Records from a data collection:
---*---

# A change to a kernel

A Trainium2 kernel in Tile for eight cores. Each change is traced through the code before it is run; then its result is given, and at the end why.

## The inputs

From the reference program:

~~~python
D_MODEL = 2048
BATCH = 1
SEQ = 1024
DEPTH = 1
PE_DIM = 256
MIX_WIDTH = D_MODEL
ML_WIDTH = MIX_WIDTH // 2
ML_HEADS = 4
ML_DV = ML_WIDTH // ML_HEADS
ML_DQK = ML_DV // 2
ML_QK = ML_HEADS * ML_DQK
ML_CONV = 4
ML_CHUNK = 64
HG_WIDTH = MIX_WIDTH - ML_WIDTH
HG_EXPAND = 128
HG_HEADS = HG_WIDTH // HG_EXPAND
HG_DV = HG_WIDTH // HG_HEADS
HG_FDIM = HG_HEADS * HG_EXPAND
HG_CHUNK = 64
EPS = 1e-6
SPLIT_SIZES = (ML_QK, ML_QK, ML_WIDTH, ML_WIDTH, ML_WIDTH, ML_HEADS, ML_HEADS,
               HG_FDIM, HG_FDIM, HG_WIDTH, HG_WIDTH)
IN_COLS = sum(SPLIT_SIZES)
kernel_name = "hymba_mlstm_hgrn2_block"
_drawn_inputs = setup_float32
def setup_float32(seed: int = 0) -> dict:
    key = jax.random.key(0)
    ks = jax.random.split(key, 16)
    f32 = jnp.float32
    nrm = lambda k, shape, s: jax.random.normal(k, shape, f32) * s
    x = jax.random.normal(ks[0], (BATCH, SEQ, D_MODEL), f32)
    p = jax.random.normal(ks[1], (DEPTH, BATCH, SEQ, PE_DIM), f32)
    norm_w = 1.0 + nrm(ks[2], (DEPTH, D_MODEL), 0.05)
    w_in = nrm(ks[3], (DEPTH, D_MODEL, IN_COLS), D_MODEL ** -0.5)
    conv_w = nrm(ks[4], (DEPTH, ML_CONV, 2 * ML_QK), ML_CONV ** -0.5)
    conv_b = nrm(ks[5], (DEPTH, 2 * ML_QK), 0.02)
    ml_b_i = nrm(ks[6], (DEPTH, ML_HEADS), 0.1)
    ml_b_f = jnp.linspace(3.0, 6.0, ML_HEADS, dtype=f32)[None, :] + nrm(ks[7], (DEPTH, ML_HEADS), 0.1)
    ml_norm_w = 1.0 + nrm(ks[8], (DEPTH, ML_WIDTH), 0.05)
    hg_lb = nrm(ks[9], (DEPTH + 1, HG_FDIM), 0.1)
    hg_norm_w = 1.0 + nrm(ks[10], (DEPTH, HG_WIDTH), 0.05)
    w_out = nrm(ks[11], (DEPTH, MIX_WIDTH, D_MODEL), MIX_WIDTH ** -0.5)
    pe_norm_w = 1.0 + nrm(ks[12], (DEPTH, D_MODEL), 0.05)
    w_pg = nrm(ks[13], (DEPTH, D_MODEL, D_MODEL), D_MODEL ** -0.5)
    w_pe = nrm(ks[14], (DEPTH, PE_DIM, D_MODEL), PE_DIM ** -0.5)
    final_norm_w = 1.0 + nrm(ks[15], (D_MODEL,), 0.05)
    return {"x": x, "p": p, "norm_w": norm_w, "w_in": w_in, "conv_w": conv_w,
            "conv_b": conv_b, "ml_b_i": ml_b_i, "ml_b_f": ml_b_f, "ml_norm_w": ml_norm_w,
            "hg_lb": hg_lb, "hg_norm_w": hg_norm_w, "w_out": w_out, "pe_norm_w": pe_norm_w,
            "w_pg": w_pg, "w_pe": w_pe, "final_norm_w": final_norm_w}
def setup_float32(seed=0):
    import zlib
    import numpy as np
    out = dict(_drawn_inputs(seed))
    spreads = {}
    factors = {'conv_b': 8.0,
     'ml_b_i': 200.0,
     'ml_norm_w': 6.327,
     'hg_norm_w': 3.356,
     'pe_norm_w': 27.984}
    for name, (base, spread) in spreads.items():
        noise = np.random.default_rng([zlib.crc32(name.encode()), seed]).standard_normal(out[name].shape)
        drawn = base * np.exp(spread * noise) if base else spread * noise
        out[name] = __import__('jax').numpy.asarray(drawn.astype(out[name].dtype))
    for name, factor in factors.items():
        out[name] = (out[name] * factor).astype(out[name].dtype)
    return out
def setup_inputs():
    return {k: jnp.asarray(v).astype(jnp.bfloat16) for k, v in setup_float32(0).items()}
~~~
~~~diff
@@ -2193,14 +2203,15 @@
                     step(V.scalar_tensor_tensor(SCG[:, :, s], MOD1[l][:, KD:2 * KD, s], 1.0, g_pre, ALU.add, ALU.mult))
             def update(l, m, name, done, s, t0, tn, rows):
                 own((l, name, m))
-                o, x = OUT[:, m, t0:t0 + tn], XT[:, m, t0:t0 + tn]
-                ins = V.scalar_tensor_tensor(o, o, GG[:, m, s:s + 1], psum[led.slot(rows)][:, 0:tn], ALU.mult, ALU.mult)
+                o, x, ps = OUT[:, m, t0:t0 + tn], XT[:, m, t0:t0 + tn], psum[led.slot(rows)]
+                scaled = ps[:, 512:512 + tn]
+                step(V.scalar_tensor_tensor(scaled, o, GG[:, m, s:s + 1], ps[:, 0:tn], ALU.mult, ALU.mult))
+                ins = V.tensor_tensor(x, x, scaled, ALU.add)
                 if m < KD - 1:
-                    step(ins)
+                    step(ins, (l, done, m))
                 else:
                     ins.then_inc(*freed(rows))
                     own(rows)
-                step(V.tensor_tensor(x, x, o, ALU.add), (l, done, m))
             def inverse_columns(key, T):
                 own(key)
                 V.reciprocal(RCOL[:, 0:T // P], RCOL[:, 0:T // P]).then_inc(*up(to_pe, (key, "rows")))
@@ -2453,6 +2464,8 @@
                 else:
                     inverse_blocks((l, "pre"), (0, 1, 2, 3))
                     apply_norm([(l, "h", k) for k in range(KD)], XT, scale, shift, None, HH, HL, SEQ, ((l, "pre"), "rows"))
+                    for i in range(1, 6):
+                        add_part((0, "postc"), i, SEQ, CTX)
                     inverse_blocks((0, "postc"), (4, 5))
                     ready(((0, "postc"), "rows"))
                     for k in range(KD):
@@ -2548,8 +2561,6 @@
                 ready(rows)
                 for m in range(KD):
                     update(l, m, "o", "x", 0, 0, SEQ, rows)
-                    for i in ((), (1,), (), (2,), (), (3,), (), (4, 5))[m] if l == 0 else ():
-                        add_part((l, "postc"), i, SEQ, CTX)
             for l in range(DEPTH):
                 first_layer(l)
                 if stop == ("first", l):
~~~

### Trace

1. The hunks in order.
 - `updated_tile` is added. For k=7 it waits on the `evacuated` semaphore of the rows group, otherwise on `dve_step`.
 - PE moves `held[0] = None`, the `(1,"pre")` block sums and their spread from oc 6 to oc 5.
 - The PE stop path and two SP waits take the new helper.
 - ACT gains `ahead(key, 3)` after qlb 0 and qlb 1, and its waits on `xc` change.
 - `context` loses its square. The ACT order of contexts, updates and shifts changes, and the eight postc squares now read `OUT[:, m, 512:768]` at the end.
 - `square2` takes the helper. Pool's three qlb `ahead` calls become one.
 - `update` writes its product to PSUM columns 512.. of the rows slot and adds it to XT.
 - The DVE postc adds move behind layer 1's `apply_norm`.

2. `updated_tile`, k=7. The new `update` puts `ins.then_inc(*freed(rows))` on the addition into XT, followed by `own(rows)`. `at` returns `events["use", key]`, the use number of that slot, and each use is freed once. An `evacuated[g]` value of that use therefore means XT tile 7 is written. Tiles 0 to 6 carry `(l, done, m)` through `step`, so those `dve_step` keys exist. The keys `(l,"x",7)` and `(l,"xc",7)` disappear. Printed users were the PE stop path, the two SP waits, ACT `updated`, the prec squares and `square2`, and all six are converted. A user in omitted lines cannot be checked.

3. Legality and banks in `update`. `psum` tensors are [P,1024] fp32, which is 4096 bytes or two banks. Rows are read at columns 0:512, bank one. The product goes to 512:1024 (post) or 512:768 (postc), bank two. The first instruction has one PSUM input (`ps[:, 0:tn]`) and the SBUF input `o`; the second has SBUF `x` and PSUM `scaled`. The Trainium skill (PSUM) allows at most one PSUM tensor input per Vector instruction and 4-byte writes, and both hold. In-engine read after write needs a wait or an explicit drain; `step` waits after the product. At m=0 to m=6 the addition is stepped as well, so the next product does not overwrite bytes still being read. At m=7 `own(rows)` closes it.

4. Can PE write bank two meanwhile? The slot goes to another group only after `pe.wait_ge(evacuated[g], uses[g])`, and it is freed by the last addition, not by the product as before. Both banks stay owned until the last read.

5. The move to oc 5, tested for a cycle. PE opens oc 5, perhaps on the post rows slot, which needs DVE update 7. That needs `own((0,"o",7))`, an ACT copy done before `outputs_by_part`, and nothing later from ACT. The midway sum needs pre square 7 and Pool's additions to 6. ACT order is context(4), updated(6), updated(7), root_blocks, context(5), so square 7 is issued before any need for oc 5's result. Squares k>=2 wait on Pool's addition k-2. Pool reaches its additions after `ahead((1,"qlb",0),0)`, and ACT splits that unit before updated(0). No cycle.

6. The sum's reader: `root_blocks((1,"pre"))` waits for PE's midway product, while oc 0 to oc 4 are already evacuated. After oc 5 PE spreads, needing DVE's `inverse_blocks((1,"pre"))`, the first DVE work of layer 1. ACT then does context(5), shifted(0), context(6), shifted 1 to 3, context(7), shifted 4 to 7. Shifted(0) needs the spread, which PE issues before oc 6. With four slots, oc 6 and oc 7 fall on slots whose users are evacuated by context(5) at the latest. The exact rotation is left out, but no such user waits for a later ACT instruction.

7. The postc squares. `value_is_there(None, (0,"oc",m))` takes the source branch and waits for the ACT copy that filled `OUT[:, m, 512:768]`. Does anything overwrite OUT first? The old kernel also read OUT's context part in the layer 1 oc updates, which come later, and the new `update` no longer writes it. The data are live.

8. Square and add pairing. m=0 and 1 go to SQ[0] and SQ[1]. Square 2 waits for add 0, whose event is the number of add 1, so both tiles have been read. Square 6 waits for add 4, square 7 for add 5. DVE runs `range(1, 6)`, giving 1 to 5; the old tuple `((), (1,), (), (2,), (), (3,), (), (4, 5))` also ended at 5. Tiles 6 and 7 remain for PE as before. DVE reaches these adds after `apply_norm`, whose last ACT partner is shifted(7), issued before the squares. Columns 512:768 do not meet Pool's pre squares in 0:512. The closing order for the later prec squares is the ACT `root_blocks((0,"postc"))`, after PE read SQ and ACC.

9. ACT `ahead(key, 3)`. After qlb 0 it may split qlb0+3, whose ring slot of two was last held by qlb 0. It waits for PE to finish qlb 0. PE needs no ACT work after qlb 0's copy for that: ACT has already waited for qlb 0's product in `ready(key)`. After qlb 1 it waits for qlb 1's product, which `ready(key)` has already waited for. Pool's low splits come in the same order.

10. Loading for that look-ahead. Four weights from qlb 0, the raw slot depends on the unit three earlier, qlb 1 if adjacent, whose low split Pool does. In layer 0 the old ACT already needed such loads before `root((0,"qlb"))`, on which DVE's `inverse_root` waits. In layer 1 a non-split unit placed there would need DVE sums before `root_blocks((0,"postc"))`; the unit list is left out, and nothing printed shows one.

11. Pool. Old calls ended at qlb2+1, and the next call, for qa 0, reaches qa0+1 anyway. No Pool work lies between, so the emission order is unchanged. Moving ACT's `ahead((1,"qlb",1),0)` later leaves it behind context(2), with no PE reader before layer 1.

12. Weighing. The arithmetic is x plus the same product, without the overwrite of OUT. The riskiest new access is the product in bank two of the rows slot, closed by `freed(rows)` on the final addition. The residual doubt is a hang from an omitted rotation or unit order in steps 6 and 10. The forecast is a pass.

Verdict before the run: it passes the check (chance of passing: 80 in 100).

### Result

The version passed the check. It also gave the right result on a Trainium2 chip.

---*---

## Exercise objective:
Starting at the line that contains "12. Weighing. The", return every line through the last one above, exactly as written.

## Your response:
12. Weighing. The arithmetic is x plus the same product, without the overwrite of OUT. The riskiest new access is the product in bank two of the rows slot, closed by `freed(rows)` on the final addition. The residual doubt is a hang from an omitted rotation or unit order in steps 6 and 10. The forecast is a pass.

Verdict before the run: it passes the check (chance of passing: 80 in 100).

### Result

The version passed the check. It also gave the right result on a Trainium2 chip.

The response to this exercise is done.